Materials provided:
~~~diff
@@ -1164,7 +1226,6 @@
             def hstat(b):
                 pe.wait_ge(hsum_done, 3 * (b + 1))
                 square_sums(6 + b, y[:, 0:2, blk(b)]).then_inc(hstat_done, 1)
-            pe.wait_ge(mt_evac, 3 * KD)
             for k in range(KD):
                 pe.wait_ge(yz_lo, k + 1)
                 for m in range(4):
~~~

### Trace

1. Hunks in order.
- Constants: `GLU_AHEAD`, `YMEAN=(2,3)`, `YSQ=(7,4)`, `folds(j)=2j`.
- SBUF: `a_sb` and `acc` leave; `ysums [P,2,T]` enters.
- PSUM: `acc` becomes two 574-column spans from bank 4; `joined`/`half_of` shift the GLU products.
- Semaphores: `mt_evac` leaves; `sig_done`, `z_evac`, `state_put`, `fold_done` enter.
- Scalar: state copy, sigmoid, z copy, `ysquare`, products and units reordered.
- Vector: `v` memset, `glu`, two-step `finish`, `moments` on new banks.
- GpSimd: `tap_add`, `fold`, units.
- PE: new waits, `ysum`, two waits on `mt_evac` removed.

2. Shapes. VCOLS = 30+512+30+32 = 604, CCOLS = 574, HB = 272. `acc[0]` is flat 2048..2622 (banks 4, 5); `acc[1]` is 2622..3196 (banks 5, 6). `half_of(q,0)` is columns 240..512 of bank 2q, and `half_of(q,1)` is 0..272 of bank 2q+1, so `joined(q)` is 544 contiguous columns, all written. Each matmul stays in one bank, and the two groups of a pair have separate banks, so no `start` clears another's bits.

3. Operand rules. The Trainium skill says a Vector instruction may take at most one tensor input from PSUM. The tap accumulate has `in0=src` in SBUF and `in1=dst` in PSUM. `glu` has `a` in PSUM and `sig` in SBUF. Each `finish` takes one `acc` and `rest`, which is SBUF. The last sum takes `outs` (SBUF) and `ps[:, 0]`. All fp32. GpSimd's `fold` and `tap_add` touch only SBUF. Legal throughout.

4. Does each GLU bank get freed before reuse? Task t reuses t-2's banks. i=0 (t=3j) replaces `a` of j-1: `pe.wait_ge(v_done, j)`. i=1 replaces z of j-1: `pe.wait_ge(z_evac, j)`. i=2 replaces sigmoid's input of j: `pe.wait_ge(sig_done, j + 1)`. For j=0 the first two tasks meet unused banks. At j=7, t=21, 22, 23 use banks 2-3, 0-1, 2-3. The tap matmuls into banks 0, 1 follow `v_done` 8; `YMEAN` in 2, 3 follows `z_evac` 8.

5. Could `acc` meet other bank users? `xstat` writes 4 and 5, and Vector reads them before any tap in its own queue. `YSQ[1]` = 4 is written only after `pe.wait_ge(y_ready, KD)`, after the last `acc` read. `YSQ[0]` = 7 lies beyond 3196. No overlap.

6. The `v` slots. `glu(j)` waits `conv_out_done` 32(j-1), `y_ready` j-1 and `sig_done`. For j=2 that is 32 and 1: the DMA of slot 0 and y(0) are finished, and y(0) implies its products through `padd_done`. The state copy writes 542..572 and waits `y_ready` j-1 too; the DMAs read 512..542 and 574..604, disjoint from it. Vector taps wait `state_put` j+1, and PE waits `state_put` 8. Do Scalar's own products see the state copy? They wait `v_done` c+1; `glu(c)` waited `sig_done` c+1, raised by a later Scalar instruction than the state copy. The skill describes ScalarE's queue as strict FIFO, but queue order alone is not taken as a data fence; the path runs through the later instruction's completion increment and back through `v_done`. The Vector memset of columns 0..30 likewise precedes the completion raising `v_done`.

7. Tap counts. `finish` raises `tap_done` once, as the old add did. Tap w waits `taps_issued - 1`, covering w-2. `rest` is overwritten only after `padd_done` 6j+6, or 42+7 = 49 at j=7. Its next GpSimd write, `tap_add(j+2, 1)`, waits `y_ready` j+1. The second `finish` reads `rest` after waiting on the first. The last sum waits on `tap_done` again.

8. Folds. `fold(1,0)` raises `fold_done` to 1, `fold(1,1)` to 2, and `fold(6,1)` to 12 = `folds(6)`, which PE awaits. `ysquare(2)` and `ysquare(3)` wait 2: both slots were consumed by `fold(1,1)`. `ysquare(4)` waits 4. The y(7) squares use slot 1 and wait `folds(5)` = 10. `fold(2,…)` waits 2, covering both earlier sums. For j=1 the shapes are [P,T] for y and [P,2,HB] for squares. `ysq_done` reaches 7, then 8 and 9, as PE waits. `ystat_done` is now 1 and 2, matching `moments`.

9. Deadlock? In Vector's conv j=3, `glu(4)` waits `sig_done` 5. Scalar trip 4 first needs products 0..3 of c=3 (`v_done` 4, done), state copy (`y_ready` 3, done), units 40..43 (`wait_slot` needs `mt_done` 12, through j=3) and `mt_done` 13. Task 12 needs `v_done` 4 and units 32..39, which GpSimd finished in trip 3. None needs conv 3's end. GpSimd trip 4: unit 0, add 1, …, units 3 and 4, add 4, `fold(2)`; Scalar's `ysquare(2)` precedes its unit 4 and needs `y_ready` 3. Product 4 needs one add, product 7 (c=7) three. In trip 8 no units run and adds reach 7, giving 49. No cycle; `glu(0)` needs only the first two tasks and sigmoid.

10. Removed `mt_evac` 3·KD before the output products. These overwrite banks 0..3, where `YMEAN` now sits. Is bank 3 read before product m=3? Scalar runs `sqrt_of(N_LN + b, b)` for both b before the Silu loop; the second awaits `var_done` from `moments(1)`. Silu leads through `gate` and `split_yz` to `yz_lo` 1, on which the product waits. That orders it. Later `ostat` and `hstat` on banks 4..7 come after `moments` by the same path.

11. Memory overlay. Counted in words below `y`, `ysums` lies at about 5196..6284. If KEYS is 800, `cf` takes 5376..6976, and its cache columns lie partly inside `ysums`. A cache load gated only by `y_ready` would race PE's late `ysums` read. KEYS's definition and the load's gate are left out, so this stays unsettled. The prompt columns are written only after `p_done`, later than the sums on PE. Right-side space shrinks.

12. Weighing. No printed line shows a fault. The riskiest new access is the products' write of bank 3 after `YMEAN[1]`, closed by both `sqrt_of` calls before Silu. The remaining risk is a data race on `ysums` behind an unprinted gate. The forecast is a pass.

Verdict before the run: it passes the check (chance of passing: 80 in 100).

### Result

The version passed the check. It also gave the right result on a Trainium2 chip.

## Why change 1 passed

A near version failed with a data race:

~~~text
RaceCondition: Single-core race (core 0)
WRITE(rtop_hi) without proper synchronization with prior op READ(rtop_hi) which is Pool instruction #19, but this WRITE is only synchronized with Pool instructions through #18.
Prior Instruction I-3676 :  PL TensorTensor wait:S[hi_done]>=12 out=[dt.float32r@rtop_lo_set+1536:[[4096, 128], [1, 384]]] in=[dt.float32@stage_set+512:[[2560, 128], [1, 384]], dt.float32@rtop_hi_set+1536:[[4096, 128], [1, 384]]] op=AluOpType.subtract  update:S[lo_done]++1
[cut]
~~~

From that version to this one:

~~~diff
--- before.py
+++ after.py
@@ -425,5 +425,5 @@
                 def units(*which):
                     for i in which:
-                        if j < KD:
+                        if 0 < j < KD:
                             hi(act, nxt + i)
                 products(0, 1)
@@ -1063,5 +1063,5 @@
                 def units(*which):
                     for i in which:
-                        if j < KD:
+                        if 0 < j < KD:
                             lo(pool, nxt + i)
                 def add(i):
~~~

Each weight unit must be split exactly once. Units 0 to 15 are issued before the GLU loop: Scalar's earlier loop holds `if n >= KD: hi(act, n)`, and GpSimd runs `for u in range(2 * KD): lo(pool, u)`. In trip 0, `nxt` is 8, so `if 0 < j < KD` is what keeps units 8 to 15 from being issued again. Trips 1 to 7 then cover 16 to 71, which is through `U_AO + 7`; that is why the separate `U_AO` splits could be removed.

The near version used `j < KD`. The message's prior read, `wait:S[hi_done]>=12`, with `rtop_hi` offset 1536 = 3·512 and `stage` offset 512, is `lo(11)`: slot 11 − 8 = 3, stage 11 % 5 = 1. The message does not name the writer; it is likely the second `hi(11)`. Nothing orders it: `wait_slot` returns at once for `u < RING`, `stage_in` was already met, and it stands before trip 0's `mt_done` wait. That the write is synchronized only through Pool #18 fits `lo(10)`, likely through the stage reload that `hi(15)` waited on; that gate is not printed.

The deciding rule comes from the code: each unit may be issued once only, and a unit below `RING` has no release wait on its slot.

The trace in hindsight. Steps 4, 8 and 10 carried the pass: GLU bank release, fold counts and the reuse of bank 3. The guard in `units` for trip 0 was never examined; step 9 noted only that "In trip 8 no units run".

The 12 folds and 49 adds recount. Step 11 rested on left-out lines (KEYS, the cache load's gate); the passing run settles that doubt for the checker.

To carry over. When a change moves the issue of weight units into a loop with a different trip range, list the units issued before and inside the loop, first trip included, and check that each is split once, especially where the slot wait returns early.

---

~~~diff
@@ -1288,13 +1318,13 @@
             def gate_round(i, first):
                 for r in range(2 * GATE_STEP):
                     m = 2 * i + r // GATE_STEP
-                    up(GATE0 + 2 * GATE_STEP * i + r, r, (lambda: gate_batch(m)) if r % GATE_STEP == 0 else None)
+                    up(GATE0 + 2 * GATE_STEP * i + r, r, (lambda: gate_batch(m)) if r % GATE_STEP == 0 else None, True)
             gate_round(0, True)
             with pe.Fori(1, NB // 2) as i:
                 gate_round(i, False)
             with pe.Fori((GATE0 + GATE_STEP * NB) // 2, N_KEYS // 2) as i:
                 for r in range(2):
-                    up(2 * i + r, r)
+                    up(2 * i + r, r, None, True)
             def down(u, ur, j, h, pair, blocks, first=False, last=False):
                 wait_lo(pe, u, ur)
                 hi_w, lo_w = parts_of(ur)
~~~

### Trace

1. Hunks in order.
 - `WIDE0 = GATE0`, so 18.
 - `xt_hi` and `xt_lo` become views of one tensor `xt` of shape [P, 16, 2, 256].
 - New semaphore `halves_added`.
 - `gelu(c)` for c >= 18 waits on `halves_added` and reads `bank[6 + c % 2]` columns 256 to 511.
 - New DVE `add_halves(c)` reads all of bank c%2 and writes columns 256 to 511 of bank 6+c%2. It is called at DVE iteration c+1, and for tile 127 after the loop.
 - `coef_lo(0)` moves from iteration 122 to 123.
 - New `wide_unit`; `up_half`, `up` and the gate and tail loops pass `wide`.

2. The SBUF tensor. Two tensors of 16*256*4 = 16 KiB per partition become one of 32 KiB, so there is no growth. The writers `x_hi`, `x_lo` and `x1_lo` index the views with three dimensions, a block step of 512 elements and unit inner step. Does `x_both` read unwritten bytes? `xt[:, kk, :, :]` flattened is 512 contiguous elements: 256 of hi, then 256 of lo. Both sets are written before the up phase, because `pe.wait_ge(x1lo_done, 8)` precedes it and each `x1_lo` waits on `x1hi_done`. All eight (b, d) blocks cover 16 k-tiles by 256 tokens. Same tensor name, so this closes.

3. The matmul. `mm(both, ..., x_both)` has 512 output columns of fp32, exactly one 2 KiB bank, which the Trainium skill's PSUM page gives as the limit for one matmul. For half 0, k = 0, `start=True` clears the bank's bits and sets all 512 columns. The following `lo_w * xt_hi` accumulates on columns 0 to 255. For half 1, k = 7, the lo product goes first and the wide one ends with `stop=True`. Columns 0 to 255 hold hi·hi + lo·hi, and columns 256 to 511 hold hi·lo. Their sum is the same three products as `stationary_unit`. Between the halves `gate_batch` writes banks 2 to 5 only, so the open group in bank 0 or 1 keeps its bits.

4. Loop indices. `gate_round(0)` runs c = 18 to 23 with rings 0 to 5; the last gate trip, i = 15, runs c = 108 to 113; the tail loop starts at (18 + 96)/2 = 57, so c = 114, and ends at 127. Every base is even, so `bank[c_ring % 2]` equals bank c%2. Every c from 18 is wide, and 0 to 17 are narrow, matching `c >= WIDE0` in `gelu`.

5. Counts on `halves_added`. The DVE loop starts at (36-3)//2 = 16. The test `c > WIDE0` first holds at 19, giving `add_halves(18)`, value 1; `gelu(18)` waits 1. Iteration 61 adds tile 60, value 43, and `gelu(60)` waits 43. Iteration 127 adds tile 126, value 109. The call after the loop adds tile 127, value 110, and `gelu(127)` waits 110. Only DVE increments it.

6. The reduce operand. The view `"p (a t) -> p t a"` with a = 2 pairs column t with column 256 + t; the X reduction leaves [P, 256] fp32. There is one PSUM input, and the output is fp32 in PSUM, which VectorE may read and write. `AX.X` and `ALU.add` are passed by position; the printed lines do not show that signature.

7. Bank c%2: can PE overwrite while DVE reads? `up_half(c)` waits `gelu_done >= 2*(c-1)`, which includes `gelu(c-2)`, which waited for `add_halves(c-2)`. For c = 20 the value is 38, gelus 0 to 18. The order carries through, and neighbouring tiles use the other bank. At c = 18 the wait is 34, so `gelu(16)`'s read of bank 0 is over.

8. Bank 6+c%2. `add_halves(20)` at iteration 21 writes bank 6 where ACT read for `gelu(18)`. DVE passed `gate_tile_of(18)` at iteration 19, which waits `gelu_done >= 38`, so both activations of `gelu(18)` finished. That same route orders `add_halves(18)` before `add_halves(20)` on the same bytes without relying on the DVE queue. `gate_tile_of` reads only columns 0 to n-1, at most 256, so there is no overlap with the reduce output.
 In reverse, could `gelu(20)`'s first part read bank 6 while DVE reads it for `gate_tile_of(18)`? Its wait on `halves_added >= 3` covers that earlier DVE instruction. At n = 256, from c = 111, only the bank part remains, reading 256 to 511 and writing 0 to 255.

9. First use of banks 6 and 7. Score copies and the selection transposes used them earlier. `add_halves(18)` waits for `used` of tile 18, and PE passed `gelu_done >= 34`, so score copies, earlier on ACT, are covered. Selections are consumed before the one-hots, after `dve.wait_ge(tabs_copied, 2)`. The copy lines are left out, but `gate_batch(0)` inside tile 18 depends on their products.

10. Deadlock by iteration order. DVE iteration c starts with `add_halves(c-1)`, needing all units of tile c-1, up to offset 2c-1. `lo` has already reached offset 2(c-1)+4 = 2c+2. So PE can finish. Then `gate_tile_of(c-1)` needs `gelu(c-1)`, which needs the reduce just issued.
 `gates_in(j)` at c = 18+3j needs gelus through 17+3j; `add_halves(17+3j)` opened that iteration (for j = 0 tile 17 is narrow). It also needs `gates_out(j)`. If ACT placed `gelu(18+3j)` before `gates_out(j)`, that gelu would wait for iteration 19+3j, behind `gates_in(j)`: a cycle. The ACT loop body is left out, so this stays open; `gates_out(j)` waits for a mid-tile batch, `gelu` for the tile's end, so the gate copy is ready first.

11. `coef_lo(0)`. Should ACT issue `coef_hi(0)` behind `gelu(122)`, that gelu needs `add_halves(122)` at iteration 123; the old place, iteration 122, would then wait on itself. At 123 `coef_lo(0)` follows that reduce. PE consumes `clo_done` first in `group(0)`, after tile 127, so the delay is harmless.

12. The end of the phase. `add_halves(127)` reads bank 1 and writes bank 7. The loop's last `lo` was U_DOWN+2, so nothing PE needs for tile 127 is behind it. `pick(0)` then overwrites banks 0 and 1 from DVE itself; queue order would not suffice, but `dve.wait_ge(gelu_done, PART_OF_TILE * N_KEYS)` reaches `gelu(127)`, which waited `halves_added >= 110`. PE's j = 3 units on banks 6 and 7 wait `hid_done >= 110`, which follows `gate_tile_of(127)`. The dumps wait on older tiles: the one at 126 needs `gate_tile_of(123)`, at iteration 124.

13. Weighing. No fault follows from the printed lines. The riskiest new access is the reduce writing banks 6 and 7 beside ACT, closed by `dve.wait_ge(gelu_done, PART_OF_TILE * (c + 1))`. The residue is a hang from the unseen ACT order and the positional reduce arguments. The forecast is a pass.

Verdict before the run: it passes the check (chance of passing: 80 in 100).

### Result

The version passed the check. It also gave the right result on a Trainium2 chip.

Activity: Go over the listing above and copy out each line that includes "while".

Your response:
7. Bank c%2: can PE overwrite while DVE reads? `up_half(c)` waits `gelu_done >= 2*(c-1)`, which includes `gelu(c-2)`, which waited for `add_halves(c-2)`. For c = 20 the value is 38, gelus 0 to 18. The order carries through, and neighbouring tiles use the other bank. At c = 18 the wait is 34, so `gelu(16)`'s read of bank 0 is over.
 In reverse, could `gelu(20)`'s first part read bank 6 while DVE reads it for `gate_tile_of(18)`? Its wait on `halves_added >= 3` covers that earlier DVE instruction. At n = 256, from c = 111, only the bank part remains, reading 256 to 511 and writing 0 to 255.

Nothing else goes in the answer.